__WHAT YOU NEED TO DO__:
Identify and pull out each line of the entries in which "split" occurs.

Recorded data
- - -

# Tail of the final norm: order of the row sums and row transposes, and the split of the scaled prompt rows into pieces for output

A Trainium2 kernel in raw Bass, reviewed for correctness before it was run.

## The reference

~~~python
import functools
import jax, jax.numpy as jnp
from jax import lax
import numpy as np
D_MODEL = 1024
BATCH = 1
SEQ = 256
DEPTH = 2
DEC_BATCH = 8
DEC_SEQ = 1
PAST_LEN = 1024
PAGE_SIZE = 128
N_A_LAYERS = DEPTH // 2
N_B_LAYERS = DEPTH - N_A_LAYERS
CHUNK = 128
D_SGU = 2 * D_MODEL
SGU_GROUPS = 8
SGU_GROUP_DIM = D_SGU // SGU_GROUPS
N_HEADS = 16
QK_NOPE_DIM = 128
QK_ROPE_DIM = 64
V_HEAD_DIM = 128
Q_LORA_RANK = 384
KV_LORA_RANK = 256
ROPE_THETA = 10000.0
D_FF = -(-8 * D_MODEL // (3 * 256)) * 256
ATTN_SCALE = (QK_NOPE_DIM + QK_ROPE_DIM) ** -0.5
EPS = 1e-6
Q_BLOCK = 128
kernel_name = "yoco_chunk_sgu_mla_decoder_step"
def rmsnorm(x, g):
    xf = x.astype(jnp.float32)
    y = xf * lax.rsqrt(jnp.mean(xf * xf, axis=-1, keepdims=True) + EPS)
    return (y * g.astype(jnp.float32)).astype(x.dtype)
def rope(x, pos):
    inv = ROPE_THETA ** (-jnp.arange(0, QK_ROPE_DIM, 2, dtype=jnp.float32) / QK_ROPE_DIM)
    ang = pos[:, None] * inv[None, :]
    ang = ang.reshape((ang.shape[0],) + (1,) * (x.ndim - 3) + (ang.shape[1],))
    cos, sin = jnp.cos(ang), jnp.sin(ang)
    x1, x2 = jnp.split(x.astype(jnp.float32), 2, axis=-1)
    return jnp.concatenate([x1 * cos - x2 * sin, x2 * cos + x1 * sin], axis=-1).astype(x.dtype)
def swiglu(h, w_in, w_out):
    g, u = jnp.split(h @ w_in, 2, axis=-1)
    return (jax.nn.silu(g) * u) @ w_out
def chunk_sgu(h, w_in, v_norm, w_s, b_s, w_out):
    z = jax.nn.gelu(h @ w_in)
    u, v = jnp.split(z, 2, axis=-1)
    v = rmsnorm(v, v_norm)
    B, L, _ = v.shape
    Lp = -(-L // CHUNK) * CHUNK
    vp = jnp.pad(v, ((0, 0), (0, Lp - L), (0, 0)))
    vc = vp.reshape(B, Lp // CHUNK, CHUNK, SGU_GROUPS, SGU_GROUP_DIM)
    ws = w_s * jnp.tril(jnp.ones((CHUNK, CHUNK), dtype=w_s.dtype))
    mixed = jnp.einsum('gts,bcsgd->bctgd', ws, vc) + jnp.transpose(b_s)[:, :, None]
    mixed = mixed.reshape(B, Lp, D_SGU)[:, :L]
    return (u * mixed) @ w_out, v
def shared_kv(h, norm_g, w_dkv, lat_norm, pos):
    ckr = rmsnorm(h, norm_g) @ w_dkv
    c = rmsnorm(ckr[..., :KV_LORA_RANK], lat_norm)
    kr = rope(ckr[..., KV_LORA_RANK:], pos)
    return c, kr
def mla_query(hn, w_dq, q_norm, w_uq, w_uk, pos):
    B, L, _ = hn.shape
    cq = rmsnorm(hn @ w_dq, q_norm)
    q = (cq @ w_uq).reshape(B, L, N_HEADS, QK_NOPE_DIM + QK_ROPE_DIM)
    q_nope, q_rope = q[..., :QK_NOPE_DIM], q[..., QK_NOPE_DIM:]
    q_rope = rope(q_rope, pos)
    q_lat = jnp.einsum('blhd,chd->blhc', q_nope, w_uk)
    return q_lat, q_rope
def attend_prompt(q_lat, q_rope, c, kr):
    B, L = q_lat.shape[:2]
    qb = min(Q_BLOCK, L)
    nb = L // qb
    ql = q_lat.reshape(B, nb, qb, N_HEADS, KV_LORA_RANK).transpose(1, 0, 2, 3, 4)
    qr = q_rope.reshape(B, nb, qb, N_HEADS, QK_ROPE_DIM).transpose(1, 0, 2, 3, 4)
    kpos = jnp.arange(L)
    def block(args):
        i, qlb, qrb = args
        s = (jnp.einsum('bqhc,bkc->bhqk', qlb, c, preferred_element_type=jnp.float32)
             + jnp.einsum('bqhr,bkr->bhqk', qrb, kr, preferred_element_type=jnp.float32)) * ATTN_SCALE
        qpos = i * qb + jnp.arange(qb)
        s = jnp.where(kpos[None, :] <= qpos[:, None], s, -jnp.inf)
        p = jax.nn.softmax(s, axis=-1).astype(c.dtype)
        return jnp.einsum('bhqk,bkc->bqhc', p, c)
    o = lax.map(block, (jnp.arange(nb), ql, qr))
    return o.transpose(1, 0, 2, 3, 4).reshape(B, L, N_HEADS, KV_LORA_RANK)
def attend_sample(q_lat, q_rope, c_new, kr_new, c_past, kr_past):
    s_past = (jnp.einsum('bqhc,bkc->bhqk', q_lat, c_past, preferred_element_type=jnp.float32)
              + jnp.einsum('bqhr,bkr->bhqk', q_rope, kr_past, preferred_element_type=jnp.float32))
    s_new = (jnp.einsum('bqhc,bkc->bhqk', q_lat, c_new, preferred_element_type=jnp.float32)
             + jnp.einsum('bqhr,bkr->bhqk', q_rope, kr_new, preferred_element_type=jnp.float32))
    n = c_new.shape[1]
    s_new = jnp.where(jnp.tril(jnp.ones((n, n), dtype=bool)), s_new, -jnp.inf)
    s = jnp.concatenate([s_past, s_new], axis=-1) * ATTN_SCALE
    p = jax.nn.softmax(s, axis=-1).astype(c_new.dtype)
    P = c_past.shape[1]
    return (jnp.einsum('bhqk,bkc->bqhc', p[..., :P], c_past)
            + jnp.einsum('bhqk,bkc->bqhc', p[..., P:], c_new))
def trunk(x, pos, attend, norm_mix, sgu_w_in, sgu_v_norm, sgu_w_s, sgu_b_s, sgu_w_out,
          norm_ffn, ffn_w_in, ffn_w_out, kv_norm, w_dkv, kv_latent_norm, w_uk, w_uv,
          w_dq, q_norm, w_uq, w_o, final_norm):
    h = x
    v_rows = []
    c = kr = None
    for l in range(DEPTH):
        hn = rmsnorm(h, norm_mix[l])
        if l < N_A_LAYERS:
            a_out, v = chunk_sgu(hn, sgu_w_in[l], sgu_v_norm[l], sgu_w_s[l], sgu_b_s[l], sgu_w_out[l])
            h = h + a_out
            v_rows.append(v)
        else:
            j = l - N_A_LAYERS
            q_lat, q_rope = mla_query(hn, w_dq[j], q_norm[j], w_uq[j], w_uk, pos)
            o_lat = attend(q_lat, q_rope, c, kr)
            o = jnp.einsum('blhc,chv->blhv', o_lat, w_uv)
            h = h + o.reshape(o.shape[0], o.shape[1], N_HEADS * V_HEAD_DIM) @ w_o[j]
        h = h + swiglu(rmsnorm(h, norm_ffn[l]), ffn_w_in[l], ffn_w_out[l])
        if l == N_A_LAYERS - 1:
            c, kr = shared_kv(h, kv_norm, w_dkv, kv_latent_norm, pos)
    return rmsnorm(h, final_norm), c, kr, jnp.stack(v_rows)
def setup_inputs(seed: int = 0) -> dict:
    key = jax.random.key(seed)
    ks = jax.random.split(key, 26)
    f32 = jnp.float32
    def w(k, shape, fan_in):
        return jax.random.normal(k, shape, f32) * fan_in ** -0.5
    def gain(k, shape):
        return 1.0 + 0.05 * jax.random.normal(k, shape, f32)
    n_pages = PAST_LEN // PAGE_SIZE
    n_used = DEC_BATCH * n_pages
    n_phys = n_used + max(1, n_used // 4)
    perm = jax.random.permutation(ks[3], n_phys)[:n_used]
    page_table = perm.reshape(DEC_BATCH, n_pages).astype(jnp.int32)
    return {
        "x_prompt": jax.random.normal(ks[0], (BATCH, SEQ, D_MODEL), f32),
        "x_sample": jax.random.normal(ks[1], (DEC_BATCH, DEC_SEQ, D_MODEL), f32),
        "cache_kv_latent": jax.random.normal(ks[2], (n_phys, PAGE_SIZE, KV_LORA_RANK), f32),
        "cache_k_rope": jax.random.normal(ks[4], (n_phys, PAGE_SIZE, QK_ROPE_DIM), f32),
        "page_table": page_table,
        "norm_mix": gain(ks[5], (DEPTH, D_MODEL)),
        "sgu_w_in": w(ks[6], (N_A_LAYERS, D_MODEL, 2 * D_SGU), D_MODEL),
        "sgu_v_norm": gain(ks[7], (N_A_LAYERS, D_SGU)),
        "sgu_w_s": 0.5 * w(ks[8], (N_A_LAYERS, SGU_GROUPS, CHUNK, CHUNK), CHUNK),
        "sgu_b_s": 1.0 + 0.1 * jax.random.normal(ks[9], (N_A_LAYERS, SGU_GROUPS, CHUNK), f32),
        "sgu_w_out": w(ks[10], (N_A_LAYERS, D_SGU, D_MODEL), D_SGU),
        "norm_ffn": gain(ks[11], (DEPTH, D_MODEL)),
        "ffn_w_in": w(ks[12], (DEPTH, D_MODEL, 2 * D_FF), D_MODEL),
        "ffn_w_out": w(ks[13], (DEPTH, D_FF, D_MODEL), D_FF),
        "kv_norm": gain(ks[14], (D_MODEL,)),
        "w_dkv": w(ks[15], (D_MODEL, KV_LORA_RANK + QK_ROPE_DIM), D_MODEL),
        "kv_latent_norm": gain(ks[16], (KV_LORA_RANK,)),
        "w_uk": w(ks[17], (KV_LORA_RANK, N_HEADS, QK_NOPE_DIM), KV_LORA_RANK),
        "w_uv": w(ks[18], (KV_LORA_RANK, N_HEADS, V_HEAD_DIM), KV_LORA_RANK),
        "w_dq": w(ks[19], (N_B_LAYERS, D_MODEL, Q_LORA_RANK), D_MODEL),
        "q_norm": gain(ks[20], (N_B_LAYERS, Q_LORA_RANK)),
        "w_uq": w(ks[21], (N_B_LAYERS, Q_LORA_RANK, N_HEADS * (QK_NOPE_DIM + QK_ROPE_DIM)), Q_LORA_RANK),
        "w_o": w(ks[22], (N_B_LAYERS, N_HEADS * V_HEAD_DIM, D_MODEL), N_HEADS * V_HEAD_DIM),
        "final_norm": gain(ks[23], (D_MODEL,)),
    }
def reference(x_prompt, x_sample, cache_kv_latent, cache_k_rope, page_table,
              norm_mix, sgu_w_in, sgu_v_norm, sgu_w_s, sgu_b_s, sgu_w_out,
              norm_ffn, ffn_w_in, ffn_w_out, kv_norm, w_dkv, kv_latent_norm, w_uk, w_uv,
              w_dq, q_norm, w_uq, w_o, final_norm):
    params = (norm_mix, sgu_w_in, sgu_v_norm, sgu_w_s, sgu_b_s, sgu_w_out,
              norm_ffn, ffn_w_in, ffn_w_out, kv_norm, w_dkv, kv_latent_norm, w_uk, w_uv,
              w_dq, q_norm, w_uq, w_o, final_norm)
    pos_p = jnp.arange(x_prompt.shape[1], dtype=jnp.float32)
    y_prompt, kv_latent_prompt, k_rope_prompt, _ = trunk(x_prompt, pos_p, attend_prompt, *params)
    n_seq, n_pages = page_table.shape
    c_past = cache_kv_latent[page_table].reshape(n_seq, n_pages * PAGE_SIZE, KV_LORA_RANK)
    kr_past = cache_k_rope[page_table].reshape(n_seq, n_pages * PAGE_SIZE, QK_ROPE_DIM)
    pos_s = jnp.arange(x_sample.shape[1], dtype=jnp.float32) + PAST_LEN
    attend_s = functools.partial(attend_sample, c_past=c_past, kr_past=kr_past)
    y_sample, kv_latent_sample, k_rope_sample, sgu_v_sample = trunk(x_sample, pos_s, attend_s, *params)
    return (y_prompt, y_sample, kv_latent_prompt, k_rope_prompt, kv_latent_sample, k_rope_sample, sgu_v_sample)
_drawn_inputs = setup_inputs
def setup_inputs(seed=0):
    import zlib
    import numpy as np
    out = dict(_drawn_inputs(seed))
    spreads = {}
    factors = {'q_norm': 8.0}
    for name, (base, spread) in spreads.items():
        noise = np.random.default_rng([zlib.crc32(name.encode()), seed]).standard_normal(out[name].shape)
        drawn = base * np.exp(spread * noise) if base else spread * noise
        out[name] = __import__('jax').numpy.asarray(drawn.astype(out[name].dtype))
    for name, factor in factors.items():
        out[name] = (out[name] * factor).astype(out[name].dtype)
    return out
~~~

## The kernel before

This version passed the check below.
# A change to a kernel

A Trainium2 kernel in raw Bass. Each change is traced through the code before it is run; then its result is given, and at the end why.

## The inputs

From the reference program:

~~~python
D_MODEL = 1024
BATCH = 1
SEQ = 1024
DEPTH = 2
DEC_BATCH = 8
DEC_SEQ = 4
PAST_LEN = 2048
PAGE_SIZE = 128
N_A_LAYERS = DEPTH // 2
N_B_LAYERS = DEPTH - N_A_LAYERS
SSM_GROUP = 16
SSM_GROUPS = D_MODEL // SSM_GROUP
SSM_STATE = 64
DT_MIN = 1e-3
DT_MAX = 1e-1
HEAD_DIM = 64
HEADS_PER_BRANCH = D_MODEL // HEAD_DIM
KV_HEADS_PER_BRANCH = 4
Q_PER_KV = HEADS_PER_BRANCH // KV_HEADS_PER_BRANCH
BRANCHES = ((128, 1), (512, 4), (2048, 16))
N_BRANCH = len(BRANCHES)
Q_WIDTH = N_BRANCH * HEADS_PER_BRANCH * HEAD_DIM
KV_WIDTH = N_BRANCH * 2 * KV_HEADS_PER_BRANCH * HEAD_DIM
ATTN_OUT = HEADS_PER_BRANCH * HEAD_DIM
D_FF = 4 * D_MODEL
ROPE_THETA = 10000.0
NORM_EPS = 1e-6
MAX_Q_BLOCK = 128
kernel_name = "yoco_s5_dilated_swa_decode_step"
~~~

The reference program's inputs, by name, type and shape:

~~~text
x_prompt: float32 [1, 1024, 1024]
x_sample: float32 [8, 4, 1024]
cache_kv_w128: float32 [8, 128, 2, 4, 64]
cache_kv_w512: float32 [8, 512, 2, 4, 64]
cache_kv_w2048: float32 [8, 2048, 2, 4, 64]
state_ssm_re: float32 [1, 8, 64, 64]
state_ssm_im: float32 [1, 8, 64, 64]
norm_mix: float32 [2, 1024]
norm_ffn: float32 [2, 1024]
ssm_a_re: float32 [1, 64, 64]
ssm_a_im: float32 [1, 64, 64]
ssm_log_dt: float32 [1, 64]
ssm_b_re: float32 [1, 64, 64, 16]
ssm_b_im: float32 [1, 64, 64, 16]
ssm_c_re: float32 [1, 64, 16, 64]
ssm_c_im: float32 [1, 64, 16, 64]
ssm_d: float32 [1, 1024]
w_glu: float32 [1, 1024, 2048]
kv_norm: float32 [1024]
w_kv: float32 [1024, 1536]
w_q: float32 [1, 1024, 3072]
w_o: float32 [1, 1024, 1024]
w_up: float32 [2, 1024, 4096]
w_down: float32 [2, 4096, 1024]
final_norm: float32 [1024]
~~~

- - -

__EXERCISE RESULT__:
# Tail of the final norm: order of the row sums and row transposes, and the split of the scaled prompt rows into pieces for output
    x1, x2 = jnp.split(x.astype(jnp.float32), 2, axis=-1)
    g, u = jnp.split(h @ w_in, 2, axis=-1)
    u, v = jnp.split(z, 2, axis=-1)
    ks = jax.random.split(key, 26)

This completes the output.